> **TASK TO COMPLETE**
The reply to the records below should contain exactly the lines from the line with "evacuated + 7 * TT)" through the line with "o = c * SEQ", and nothing besides.

> **MATERIAL PROVIDED**
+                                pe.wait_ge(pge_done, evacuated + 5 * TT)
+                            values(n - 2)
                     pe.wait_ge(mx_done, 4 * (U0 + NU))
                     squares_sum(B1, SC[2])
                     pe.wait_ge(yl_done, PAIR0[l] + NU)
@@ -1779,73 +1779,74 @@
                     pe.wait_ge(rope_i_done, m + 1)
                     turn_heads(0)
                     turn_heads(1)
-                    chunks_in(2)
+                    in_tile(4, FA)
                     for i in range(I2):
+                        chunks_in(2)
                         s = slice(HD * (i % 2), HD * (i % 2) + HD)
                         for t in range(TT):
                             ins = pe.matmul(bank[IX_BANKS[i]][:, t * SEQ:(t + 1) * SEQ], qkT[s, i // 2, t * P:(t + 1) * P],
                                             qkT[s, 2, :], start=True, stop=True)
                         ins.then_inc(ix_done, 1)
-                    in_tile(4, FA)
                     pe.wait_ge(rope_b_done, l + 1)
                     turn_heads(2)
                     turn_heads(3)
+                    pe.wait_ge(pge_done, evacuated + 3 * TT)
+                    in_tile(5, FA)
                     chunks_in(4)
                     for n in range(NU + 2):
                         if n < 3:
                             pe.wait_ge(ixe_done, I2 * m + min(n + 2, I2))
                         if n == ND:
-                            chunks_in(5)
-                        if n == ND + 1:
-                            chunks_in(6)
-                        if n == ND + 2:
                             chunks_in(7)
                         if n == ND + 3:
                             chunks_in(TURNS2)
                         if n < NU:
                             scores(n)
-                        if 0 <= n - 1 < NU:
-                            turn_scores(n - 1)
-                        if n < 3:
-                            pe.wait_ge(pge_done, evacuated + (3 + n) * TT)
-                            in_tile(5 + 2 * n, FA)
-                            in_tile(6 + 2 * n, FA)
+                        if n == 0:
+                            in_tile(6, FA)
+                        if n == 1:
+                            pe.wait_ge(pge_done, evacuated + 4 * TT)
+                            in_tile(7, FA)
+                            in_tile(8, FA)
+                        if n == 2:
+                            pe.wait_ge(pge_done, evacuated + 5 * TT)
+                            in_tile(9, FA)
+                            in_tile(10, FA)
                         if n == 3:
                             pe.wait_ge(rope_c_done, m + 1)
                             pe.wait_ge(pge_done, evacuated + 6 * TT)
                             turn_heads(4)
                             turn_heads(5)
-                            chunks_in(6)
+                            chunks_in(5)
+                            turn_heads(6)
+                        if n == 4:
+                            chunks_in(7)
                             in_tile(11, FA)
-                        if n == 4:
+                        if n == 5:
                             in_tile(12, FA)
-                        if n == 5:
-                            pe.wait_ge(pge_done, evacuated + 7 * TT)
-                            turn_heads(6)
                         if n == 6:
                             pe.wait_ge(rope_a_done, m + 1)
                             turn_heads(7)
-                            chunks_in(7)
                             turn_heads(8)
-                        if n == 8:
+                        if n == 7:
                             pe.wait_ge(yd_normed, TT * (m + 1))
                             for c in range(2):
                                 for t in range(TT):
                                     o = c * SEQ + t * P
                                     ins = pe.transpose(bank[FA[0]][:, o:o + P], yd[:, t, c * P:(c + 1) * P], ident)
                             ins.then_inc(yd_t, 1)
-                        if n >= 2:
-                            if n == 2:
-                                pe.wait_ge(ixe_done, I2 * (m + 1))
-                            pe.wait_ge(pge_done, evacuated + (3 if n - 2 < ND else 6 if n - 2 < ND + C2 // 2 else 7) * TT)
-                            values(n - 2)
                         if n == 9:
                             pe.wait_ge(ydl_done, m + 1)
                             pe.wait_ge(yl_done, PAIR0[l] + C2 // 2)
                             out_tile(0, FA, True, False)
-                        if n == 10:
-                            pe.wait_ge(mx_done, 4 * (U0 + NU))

> **EXERCISE SOLUTION**
-                            pe.wait_ge(pge_done, evacuated + 7 * TT)
-                            turn_heads(6)
                         if n == 6:
                             pe.wait_ge(rope_a_done, m + 1)
                             turn_heads(7)
-                            chunks_in(7)
                             turn_heads(8)
-                        if n == 8:
+                        if n == 7:
                             pe.wait_ge(yd_normed, TT * (m + 1))
                             for c in range(2):
                                 for t in range(TT):
                                     o = c * SEQ + t * P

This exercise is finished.